An exact copy of the entries below is the expected answer.

-- -- --

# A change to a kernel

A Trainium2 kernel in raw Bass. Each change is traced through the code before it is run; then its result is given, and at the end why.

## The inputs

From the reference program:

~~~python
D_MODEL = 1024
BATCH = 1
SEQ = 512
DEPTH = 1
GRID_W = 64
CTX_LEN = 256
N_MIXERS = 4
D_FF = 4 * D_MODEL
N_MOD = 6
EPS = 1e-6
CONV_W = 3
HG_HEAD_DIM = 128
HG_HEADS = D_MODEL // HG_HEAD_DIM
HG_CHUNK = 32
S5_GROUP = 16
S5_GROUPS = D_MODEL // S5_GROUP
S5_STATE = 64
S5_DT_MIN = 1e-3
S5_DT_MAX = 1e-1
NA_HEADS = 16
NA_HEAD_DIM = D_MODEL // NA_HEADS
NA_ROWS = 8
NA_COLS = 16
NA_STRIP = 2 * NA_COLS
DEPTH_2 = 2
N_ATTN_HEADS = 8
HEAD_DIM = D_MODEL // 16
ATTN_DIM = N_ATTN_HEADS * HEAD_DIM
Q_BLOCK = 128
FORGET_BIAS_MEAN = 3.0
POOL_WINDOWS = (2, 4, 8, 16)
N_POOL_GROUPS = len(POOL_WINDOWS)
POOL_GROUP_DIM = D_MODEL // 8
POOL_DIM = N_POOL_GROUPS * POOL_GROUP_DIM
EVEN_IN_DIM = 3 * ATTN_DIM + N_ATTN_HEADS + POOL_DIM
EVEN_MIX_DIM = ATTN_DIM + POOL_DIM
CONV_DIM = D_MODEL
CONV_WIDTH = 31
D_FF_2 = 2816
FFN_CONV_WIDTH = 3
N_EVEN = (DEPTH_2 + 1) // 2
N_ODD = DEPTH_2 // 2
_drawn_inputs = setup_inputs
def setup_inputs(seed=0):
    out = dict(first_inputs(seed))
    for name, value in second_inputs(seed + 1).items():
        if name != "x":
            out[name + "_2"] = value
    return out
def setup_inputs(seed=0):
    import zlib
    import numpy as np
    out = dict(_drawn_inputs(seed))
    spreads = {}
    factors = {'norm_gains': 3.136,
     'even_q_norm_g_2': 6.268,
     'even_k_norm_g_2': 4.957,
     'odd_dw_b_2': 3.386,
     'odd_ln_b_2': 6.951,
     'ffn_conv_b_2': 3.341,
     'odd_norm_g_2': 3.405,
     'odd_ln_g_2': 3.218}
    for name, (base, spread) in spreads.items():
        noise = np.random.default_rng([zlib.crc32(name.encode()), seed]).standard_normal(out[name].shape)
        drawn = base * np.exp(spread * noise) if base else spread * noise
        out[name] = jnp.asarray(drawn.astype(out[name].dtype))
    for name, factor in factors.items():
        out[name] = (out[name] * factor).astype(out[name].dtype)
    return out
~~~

-- -- --

RESPONSE:
# A change to a kernel

A Trainium2 kernel in raw Bass. Each change is traced through the code before it is run; then its result is given, and at the end why.

## The inputs

From the reference program:

~~~python
D_MODEL = 1024
BATCH = 1
SEQ = 512
DEPTH = 1
GRID_W = 64
CTX_LEN = 256
N_MIXERS = 4
D_FF = 4 * D_MODEL
N_MOD = 6
EPS = 1e-6
CONV_W = 3
HG_HEAD_DIM = 128
HG_HEADS = D_MODEL // HG_HEAD_DIM
HG_CHUNK = 32
S5_GROUP = 16
S5_GROUPS = D_MODEL // S5_GROUP
S5_STATE = 64
S5_DT_MIN = 1e-3
S5_DT_MAX = 1e-1
NA_HEADS = 16
NA_HEAD_DIM = D_MODEL // NA_HEADS
NA_ROWS = 8
NA_COLS = 16
NA_STRIP = 2 * NA_COLS
DEPTH_2 = 2
N_ATTN_HEADS = 8
HEAD_DIM = D_MODEL // 16
ATTN_DIM = N_ATTN_HEADS * HEAD_DIM
Q_BLOCK = 128
FORGET_BIAS_MEAN = 3.0
POOL_WINDOWS = (2, 4, 8, 16)
N_POOL_GROUPS = len(POOL_WINDOWS)
POOL_GROUP_DIM = D_MODEL // 8
POOL_DIM = N_POOL_GROUPS * POOL_GROUP_DIM
EVEN_IN_DIM = 3 * ATTN_DIM + N_ATTN_HEADS + POOL_DIM
EVEN_MIX_DIM = ATTN_DIM + POOL_DIM
CONV_DIM = D_MODEL
CONV_WIDTH = 31
D_FF_2 = 2816
FFN_CONV_WIDTH = 3
N_EVEN = (DEPTH_2 + 1) // 2
N_ODD = DEPTH_2 // 2
_drawn_inputs = setup_inputs
def setup_inputs(seed=0):
    out = dict(first_inputs(seed))
    for name, value in second_inputs(seed + 1).items():
        if name != "x":
            out[name + "_2"] = value
    return out
def setup_inputs(seed=0):
    import zlib
    import numpy as np
    out = dict(_drawn_inputs(seed))
    spreads = {}
    factors = {'norm_gains': 3.136,
     'even_q_norm_g_2': 6.268,
     'even_k_norm_g_2': 4.957,
     'odd_dw_b_2': 3.386,
     'odd_ln_b_2': 6.951,
     'ffn_conv_b_2': 3.341,
     'odd_norm_g_2': 3.405,
     'odd_ln_g_2': 3.218}
    for name, (base, spread) in spreads.items():
        noise = np.random.default_rng([zlib.crc32(name.encode()), seed]).standard_normal(out[name].shape)
        drawn = base * np.exp(spread * noise) if base else spread * noise
        out[name] = jnp.asarray(drawn.astype(out[name].dtype))
    for name, factor in factors.items():
        out[name] = (out[name] * factor).astype(out[name].dtype)
    return out
~~~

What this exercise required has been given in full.